■ **Task description**
Exactly how many lines in the data below contain the string "mark"? Give that number and nothing else.

(Provided material)

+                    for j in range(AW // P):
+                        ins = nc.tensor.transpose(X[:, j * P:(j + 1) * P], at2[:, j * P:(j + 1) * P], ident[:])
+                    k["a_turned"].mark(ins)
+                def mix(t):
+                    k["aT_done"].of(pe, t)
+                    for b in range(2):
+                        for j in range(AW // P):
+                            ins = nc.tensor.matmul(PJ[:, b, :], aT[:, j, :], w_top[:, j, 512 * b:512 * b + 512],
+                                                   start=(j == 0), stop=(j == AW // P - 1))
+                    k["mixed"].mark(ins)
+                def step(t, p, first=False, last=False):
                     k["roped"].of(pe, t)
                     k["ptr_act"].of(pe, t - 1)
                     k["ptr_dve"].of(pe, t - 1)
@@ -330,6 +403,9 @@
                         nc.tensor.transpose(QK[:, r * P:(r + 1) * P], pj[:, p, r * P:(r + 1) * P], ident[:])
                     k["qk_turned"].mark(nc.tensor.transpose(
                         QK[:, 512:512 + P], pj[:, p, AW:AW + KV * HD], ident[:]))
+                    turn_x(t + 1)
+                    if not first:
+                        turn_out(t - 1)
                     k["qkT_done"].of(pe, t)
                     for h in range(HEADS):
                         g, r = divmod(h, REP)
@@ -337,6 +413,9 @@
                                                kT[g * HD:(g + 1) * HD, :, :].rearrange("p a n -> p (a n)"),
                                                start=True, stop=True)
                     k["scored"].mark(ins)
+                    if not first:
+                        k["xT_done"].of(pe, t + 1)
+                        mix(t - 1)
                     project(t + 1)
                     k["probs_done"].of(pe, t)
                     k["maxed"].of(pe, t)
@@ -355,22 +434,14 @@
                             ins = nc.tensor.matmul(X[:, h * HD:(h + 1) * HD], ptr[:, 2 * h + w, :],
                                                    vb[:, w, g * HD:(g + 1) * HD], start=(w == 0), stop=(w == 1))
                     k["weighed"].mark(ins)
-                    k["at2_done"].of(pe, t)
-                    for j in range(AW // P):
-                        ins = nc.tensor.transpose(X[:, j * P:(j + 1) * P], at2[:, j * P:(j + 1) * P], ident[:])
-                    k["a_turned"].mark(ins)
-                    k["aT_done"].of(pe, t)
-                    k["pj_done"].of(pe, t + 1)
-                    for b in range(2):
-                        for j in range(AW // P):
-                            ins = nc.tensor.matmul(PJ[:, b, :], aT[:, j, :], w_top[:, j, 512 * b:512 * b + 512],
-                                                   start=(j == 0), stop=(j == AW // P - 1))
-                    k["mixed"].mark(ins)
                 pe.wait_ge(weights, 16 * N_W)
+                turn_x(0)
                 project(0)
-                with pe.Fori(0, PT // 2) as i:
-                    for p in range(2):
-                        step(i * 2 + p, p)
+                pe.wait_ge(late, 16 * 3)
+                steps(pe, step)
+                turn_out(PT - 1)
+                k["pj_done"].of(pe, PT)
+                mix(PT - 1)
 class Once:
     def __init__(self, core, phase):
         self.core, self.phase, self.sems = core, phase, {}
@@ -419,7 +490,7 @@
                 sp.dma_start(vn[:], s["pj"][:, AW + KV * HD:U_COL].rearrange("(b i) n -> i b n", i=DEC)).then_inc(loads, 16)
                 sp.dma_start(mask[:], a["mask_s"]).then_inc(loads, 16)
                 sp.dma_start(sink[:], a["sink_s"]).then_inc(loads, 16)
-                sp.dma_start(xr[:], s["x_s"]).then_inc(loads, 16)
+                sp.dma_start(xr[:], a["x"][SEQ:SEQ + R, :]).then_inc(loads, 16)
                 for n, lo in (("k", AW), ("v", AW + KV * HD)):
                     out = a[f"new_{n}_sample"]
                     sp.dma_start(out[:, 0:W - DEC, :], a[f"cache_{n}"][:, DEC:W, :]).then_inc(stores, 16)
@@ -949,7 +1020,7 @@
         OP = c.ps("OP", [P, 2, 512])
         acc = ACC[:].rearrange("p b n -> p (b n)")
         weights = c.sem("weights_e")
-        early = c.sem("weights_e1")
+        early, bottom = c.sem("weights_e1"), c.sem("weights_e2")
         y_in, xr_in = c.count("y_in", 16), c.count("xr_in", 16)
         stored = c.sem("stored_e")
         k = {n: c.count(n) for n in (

(End Provided material)

■ **Task solution**
7